## EXERCISE DESCRIPTION
Here are the records. Write out exactly the lines between the one holding "A forecast was" and the one holding "### Why the", inclusive.

## EXTRACTED MATERIAL
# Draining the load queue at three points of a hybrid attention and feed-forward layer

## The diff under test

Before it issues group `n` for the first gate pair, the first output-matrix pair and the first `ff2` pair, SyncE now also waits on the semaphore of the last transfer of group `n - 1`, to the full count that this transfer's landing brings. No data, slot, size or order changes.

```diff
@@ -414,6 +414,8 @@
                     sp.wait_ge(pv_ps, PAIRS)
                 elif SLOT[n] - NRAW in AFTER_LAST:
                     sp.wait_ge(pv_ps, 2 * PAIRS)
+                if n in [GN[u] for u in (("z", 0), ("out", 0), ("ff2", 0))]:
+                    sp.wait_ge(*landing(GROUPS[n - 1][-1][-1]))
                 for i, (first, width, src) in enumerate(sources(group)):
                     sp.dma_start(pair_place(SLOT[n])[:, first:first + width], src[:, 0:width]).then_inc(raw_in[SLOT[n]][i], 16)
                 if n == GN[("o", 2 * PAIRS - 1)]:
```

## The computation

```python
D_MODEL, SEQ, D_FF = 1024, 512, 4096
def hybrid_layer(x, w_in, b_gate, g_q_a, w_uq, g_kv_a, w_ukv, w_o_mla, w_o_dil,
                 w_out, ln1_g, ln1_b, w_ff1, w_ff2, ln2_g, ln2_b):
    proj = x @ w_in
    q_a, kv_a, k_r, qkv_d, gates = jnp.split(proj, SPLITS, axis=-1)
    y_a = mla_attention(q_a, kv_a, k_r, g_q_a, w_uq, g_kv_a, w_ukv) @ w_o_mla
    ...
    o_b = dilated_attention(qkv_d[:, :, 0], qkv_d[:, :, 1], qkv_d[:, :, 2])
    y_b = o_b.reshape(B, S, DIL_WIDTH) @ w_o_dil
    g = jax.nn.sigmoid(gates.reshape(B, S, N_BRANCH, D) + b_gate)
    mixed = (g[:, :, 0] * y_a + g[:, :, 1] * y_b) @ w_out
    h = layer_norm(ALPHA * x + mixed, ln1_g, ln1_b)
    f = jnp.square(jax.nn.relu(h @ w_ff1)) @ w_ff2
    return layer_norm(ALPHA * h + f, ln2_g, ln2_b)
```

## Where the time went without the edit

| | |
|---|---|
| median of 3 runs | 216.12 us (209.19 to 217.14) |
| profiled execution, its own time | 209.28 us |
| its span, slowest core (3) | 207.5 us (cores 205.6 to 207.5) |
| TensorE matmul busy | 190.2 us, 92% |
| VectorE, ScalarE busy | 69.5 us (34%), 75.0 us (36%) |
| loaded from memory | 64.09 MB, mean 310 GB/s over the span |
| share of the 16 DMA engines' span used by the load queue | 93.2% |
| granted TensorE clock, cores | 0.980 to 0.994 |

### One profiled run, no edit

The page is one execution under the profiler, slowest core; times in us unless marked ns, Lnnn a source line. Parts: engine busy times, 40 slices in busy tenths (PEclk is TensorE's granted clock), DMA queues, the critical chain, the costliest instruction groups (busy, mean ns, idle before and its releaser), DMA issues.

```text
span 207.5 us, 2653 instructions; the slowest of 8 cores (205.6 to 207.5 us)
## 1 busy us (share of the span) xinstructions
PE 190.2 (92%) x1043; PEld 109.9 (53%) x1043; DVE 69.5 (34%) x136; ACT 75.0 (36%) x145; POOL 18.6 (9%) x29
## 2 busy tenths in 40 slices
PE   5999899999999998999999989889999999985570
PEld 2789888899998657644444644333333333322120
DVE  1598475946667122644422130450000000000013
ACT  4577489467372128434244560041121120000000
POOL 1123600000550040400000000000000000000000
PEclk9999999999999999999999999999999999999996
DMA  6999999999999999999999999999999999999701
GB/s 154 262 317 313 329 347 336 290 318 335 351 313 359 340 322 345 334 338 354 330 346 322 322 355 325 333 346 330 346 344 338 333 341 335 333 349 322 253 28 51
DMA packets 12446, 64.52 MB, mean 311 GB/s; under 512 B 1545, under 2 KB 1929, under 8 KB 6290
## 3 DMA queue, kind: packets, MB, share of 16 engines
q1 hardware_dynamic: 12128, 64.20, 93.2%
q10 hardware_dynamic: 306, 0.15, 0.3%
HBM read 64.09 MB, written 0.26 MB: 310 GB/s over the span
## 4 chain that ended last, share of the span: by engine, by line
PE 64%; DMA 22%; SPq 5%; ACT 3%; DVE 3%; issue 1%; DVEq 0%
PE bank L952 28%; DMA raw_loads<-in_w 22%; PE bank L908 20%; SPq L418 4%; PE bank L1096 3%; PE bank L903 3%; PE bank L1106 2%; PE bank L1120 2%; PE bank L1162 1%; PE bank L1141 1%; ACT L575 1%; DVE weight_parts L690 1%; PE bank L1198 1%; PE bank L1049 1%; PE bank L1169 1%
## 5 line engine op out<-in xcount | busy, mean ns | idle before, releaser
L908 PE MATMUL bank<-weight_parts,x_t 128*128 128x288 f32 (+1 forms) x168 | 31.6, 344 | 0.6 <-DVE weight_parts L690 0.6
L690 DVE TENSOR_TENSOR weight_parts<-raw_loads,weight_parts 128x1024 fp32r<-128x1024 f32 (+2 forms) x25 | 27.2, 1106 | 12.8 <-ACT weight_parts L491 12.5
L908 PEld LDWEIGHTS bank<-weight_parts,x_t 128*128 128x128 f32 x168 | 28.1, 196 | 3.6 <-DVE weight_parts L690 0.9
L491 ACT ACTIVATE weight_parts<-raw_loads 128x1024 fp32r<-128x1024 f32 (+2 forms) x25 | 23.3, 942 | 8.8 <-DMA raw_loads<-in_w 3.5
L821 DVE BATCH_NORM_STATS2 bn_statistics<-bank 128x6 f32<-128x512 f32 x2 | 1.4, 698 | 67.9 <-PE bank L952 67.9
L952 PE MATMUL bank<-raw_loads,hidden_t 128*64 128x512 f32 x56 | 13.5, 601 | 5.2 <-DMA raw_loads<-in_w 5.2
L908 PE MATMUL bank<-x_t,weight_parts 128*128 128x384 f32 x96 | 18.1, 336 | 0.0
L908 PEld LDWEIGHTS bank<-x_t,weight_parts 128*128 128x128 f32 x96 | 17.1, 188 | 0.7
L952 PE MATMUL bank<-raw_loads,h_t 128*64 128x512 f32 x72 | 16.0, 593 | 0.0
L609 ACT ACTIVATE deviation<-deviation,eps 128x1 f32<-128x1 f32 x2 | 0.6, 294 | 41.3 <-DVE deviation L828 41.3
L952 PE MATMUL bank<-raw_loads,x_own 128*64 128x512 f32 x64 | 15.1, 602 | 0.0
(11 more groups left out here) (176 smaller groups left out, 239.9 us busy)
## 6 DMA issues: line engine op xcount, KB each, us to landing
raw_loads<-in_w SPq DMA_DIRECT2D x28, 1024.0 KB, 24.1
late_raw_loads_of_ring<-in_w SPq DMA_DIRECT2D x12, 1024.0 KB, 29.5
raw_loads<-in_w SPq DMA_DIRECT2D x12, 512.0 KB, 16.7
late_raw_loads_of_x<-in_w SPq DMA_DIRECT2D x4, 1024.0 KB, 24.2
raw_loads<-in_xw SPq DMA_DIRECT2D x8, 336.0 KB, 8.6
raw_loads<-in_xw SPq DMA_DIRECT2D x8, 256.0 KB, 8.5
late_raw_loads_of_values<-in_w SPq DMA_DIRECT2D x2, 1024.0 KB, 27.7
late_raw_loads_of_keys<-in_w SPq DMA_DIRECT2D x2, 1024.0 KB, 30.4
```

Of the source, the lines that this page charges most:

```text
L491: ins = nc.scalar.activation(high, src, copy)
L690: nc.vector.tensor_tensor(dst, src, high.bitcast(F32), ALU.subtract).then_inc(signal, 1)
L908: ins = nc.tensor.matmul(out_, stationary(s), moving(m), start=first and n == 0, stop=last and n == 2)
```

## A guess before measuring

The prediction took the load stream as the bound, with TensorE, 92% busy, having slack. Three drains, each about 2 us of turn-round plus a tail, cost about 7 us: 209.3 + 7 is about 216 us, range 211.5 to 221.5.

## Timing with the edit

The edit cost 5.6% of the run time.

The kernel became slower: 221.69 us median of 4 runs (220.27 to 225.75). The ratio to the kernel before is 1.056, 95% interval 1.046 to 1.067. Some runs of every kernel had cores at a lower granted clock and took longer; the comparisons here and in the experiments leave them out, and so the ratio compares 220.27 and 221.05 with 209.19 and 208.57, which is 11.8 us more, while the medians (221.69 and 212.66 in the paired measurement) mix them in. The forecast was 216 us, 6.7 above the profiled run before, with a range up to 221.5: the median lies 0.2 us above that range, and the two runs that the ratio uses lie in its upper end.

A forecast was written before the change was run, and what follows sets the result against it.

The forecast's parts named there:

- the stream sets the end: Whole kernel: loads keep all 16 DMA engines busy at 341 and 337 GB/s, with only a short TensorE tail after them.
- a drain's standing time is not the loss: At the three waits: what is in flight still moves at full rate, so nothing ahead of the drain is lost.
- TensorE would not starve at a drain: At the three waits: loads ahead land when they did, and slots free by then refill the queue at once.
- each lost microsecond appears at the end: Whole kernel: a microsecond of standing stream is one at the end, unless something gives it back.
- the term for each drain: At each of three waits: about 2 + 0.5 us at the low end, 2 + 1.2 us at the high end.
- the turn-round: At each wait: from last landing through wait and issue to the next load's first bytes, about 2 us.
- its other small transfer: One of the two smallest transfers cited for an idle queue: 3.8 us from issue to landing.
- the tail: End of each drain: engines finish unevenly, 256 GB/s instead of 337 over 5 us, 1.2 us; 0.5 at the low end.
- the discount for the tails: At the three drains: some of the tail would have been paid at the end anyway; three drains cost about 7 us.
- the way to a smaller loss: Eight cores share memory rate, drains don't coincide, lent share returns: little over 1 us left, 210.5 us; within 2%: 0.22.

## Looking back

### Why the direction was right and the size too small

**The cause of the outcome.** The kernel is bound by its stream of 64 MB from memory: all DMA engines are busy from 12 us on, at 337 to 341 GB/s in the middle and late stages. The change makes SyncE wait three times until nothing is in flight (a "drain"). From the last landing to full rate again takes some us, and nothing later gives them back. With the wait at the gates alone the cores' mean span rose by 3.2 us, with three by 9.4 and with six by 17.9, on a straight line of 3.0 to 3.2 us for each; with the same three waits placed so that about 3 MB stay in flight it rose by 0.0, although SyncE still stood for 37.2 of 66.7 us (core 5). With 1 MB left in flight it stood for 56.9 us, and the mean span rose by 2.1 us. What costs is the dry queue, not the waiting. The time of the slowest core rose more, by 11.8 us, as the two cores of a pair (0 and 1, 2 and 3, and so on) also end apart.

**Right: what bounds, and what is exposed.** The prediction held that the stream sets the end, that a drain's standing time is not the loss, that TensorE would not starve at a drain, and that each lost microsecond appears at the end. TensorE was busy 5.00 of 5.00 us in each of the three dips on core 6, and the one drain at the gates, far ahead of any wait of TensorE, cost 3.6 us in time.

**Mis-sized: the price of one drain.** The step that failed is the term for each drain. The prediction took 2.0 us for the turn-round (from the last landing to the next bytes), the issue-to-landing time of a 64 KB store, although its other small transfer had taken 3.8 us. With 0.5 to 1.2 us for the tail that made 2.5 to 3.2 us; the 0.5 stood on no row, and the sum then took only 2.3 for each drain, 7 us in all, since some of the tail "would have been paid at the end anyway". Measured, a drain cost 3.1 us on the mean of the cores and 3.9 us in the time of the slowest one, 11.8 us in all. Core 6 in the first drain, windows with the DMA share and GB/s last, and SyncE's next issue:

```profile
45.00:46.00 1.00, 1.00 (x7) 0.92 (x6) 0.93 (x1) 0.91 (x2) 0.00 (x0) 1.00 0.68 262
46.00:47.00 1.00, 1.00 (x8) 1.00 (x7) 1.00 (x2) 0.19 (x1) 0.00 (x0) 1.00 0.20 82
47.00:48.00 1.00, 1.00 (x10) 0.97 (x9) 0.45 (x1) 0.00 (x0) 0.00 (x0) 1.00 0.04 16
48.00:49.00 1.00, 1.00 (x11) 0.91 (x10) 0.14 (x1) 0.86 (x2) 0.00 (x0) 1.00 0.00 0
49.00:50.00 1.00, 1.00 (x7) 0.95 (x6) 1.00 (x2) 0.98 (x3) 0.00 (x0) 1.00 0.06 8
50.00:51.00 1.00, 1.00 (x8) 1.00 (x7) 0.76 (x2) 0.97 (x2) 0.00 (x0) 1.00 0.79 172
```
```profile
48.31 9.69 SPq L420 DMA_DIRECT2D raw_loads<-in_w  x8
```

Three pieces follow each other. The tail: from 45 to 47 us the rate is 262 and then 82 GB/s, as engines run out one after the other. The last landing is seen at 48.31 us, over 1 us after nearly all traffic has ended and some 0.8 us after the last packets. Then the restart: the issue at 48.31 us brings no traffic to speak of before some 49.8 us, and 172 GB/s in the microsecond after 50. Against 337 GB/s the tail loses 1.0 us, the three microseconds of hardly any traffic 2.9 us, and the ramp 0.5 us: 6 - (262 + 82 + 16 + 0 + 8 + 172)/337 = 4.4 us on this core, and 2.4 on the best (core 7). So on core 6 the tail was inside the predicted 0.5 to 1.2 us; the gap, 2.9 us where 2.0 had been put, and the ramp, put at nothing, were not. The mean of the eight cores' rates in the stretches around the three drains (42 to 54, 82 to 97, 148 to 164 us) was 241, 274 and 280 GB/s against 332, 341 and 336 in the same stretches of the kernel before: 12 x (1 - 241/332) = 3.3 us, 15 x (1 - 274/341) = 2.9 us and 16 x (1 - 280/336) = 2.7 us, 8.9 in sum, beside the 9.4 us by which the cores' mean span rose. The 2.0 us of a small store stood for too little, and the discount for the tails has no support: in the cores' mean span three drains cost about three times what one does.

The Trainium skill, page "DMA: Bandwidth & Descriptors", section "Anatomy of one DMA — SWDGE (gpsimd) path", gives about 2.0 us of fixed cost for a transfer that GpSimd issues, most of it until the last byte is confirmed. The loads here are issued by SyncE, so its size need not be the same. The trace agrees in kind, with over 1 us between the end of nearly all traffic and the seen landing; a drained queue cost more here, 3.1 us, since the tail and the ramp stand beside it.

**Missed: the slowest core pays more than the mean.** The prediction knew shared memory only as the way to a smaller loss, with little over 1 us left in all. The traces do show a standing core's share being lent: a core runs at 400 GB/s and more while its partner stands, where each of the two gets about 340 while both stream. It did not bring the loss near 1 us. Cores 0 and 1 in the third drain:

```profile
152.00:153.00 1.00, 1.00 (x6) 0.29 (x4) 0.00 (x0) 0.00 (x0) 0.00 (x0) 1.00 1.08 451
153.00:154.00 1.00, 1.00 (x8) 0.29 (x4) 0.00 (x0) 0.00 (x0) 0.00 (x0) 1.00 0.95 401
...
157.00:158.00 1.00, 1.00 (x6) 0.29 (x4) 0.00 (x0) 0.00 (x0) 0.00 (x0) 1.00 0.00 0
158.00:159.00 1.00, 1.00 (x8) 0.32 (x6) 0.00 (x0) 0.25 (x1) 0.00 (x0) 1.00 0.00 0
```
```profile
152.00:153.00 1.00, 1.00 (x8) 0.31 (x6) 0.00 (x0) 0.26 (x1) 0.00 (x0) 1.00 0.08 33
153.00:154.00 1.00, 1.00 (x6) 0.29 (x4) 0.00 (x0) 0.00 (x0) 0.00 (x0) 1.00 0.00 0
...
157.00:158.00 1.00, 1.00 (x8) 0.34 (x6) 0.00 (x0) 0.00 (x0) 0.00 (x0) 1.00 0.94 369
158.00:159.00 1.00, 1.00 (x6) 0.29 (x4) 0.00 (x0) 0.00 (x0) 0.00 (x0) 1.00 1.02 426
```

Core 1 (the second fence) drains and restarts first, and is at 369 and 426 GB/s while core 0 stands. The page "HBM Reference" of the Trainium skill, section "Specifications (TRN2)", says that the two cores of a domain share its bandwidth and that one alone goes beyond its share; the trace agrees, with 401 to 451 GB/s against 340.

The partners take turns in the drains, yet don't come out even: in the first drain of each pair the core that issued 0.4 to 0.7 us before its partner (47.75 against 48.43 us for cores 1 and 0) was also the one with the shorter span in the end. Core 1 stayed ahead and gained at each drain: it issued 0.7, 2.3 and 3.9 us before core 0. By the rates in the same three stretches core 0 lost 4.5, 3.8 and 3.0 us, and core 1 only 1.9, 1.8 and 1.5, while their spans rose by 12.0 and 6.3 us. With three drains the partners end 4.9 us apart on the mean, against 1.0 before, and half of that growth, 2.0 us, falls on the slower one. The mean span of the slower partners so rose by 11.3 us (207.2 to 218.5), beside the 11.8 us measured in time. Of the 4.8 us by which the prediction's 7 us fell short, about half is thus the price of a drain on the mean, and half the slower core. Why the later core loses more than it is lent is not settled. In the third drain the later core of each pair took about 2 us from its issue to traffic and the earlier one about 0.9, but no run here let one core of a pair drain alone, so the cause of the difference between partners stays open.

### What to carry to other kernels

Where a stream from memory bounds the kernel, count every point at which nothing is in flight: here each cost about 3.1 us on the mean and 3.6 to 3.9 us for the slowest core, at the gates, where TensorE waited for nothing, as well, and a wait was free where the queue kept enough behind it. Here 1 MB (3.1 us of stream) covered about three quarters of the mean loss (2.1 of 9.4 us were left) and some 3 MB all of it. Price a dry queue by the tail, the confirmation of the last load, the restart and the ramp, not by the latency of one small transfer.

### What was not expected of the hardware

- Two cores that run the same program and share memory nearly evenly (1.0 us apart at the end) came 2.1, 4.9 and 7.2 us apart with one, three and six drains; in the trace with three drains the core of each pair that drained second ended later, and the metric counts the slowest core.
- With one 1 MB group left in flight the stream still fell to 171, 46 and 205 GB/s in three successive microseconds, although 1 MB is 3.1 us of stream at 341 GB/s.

## ANSWER FOR THE TASK
A forecast was written before the change was run, and what follows sets the result against it.

The forecast's parts named there:

- the stream sets the end: Whole kernel: loads keep all 16 DMA engines busy at 341 and 337 GB/s, with only a short TensorE tail after them.
- a drain's standing time is not the loss: At the three waits: what is in flight still moves at full rate, so nothing ahead of the drain is lost.
- TensorE would not starve at a drain: At the three waits: loads ahead land when they did, and slots free by then refill the queue at once.
- each lost microsecond appears at the end: Whole kernel: a microsecond of standing stream is one at the end, unless something gives it back.
- the term for each drain: At each of three waits: about 2 + 0.5 us at the low end, 2 + 1.2 us at the high end.
- the turn-round: At each wait: from last landing through wait and issue to the next load's first bytes, about 2 us.
- its other small transfer: One of the two smallest transfers cited for an idle queue: 3.8 us from issue to landing.
- the tail: End of each drain: engines finish unevenly, 256 GB/s instead of 337 over 5 us, 1.2 us; 0.5 at the low end.
- the discount for the tails: At the three drains: some of the tail would have been paid at the end anyway; three drains cost about 7 us.
- the way to a smaller loss: Eight cores share memory rate, drains don't coincide, lent share returns: little over 1 us left, 210.5 us; within 2%: 0.22.

## Looking back

### Why the direction was right and the size too small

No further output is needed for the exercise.